### Supplied data
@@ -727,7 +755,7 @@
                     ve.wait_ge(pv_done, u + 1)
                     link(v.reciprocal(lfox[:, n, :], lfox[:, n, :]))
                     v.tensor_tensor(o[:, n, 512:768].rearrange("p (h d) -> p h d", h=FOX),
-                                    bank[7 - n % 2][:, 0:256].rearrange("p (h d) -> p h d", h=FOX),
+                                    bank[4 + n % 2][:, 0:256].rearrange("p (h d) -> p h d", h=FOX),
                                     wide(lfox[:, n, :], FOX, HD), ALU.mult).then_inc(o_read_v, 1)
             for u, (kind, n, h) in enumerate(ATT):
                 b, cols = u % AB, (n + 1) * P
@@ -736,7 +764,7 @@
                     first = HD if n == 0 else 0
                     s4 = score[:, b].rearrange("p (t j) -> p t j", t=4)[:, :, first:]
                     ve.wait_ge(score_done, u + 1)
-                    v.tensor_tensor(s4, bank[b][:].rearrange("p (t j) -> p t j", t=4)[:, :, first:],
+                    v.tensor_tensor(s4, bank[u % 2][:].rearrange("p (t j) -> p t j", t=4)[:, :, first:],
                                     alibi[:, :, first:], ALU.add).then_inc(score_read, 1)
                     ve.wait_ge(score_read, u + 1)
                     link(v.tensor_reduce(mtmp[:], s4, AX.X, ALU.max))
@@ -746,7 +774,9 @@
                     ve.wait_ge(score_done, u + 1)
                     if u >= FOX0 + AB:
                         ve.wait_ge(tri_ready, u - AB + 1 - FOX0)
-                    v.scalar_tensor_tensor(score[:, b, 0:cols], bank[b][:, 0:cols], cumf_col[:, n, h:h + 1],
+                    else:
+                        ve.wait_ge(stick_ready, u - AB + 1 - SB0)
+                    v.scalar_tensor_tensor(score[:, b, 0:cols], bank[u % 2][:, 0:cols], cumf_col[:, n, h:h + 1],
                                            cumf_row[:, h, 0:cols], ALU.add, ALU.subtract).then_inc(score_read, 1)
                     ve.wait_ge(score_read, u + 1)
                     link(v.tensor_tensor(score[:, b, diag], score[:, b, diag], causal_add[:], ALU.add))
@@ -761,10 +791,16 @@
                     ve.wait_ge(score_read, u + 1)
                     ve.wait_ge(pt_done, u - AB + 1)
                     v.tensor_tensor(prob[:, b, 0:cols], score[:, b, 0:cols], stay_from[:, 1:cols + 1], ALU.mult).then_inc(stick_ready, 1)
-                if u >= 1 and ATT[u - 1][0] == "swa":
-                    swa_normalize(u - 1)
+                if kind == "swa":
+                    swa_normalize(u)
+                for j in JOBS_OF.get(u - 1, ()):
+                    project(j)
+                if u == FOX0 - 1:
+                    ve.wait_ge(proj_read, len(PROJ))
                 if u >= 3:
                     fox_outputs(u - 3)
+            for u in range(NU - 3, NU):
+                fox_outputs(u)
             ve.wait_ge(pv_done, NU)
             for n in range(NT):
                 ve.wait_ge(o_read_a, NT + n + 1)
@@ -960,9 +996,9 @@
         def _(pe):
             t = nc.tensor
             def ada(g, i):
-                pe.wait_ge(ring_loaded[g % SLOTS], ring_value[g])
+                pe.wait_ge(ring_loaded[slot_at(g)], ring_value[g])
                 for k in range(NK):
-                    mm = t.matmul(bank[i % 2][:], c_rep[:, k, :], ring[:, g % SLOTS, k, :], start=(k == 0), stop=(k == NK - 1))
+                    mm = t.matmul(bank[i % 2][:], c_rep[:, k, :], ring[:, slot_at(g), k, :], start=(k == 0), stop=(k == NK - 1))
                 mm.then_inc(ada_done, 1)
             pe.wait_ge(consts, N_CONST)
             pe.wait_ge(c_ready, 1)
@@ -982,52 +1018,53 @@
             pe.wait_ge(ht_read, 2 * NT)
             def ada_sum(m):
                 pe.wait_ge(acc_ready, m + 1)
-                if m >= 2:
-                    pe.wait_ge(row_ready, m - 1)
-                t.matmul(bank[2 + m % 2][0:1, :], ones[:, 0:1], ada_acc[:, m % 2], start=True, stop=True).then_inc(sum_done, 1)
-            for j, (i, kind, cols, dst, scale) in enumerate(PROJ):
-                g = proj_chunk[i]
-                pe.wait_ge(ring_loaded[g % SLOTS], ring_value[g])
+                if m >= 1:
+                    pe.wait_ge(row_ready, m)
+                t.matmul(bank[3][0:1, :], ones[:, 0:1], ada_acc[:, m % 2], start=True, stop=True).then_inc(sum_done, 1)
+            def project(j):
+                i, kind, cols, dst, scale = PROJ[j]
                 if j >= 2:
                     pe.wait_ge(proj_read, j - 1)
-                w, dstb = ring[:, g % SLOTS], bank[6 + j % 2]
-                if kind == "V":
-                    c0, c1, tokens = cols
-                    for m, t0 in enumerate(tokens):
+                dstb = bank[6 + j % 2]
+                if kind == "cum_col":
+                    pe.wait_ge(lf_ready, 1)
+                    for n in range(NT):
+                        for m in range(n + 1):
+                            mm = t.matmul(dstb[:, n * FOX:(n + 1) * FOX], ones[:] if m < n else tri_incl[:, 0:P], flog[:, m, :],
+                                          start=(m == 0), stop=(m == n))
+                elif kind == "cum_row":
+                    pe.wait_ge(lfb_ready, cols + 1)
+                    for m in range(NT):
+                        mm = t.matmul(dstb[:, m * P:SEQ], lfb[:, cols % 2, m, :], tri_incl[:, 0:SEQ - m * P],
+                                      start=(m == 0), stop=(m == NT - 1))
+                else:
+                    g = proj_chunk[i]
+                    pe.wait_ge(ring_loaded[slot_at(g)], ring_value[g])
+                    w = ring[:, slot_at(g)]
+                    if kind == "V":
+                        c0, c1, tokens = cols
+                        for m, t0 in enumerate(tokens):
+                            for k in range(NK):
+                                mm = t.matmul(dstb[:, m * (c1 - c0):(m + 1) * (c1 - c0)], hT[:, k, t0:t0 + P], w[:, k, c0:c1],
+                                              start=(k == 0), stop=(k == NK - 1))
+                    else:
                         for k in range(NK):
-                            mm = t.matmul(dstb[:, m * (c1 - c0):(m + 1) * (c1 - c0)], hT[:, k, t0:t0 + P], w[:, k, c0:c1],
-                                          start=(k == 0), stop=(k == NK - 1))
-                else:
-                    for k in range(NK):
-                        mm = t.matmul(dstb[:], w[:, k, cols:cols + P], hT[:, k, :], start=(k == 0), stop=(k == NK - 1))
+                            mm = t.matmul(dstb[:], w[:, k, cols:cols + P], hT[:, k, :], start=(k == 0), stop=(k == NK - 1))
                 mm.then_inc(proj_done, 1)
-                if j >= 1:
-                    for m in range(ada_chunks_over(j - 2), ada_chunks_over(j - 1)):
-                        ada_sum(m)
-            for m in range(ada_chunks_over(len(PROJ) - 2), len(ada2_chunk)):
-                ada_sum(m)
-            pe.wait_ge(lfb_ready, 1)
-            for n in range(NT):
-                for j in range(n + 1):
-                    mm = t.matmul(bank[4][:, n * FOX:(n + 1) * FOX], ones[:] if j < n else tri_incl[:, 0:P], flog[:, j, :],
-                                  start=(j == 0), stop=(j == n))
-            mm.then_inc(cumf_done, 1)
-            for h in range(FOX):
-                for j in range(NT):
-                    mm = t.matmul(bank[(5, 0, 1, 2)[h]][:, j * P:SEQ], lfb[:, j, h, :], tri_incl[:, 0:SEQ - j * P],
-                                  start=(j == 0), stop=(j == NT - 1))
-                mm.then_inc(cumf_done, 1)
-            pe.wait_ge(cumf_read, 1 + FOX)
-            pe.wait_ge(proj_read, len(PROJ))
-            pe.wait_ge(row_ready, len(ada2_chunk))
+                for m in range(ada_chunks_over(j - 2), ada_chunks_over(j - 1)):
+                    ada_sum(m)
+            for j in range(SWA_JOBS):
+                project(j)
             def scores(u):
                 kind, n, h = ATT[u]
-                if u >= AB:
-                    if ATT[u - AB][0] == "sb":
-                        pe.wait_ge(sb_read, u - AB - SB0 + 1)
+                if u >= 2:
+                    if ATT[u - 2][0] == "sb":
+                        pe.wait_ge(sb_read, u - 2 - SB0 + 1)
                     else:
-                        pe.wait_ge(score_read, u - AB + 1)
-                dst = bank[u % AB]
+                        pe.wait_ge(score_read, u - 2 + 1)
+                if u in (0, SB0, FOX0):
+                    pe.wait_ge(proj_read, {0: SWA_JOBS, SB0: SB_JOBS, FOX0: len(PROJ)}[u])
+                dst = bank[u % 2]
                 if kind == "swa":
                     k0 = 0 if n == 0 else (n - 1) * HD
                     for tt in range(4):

### Prompt
Everything from the line with "AB + 1 - SB0)" through the line with "ve.wait_ge(pt_done, u - AB" in the listing above must be retyped exactly, with nothing added.

### Answer to this problem
+                        ve.wait_ge(stick_ready, u - AB + 1 - SB0)
+                    v.scalar_tensor_tensor(score[:, b, 0:cols], bank[u % 2][:, 0:cols], cumf_col[:, n, h:h + 1],
                                            cumf_row[:, h, 0:cols], ALU.add, ALU.subtract).then_inc(score_read, 1)
                     ve.wait_ge(score_read, u + 1)
                     link(v.tensor_tensor(score[:, b, diag], score[:, b, diag], causal_add[:], ALU.add))
@@ -761,10 +791,16 @@
                     ve.wait_ge(score_read, u + 1)
                     ve.wait_ge(pt_done, u - AB + 1)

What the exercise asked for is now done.